-------- Data to use
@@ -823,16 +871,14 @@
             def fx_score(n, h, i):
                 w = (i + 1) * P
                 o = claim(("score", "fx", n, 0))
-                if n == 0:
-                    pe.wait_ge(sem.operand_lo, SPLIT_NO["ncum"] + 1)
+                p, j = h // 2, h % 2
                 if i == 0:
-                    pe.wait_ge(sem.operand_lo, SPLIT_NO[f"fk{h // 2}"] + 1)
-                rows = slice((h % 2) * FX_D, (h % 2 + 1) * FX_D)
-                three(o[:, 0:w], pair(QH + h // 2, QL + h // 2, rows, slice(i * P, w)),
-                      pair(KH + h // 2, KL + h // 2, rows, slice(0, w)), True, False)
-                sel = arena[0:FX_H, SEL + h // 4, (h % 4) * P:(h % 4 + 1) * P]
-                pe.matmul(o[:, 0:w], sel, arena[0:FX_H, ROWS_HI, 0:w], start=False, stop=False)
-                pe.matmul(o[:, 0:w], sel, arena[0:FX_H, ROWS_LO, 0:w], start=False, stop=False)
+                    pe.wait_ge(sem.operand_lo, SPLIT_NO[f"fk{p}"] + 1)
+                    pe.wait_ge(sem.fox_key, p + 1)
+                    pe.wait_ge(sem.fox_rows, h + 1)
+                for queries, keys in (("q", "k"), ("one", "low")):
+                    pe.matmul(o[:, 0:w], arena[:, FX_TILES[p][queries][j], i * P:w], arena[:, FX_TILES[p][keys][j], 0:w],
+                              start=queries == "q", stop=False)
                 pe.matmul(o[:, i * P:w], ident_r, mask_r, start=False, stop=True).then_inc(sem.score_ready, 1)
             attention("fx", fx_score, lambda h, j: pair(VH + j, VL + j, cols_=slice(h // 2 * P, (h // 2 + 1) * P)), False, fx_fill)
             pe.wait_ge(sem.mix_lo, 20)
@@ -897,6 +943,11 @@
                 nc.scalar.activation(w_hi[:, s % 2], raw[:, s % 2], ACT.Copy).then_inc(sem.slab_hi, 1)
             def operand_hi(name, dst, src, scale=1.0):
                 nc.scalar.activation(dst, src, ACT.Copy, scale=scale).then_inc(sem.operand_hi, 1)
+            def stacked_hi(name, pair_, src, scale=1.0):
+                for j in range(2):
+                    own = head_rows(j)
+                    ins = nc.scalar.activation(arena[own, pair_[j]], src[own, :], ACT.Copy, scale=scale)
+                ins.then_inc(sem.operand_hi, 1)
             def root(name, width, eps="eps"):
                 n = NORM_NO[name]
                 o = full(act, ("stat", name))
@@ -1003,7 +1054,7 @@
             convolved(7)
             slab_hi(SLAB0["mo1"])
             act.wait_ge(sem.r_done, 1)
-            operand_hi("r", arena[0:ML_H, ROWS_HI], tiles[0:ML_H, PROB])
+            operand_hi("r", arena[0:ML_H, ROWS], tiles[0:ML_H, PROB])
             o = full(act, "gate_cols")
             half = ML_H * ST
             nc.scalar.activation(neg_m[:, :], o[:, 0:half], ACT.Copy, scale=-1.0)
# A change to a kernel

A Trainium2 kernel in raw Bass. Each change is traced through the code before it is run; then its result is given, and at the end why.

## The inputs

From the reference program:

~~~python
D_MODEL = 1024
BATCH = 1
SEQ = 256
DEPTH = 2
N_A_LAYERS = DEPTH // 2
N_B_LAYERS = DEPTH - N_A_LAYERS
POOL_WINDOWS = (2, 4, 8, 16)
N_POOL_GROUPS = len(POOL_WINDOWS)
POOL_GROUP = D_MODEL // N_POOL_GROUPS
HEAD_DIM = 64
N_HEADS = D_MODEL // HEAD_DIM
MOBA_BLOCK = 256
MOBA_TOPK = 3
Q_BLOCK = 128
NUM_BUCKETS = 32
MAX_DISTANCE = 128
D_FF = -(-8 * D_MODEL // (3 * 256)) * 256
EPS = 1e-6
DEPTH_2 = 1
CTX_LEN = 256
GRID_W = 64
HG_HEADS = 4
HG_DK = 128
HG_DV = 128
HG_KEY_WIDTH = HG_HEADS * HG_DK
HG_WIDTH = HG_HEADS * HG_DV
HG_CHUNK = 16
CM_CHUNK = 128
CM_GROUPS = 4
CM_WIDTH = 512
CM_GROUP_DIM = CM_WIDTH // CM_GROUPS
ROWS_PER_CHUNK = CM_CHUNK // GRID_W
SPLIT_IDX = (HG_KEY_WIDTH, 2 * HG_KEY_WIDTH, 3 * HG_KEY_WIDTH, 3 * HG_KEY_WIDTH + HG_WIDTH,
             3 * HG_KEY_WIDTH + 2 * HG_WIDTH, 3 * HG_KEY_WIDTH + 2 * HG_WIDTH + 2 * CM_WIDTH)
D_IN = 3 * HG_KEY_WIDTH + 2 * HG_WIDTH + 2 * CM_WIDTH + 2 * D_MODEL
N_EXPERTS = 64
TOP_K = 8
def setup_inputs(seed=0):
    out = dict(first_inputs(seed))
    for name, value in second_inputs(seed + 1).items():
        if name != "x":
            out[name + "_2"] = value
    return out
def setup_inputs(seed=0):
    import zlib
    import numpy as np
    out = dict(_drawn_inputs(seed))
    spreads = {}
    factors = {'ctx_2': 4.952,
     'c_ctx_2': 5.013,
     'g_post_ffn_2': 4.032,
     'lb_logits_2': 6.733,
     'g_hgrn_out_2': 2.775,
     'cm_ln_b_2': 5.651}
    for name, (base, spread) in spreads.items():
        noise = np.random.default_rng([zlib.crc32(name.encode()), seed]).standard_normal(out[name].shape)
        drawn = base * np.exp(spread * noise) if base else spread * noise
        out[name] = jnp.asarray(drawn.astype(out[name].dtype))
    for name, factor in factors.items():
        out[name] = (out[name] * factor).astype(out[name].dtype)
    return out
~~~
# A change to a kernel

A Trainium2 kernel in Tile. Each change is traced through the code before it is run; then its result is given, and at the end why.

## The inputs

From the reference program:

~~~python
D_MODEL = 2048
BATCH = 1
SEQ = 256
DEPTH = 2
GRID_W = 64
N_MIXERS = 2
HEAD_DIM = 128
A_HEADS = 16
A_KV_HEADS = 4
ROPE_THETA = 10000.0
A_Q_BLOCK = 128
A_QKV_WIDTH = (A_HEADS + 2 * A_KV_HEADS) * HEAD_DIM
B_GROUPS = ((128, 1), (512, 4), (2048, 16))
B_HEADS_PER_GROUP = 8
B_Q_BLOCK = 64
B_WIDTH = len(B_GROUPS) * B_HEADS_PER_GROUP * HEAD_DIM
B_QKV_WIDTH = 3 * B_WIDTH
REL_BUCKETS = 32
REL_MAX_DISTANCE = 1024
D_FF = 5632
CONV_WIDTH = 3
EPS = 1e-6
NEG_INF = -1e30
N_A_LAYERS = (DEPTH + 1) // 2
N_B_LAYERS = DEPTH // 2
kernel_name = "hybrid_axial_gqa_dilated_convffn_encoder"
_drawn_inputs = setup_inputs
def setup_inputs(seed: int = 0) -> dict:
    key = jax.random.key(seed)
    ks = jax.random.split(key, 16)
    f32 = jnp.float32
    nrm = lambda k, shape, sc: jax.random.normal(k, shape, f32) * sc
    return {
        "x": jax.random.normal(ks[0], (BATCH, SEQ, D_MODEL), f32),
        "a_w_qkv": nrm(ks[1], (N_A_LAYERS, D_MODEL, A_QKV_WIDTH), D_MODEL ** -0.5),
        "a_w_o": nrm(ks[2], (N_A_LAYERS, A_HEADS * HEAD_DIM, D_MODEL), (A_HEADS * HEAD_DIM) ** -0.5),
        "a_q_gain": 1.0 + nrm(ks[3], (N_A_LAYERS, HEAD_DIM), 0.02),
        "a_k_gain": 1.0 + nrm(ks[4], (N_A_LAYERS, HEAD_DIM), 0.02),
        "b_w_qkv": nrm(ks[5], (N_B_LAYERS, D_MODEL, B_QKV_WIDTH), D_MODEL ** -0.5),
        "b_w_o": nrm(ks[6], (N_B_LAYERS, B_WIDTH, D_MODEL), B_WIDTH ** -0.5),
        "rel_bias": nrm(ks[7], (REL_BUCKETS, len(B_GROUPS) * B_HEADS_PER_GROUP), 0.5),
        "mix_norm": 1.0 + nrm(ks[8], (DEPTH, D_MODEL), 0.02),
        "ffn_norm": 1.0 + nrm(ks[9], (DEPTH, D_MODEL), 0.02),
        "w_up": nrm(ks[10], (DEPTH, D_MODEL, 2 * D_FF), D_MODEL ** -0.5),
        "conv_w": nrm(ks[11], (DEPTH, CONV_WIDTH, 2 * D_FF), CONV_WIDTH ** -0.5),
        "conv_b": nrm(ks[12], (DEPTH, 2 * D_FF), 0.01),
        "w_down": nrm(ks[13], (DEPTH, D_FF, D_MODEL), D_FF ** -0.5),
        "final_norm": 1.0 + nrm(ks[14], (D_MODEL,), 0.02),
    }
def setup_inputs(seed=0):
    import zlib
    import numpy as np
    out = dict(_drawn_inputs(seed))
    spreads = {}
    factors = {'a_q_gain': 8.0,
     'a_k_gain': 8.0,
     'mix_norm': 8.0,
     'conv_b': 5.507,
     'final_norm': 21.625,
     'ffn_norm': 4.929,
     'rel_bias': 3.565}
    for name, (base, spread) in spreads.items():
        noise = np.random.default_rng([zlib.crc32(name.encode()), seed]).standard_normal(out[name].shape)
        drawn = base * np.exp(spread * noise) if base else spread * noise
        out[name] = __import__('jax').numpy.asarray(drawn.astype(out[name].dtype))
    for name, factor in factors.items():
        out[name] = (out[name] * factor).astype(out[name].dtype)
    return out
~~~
----------------
Exercise description: Find every line in the data above that holds the string "given". Give the number of such lines and nothing else.

Result for this task: 2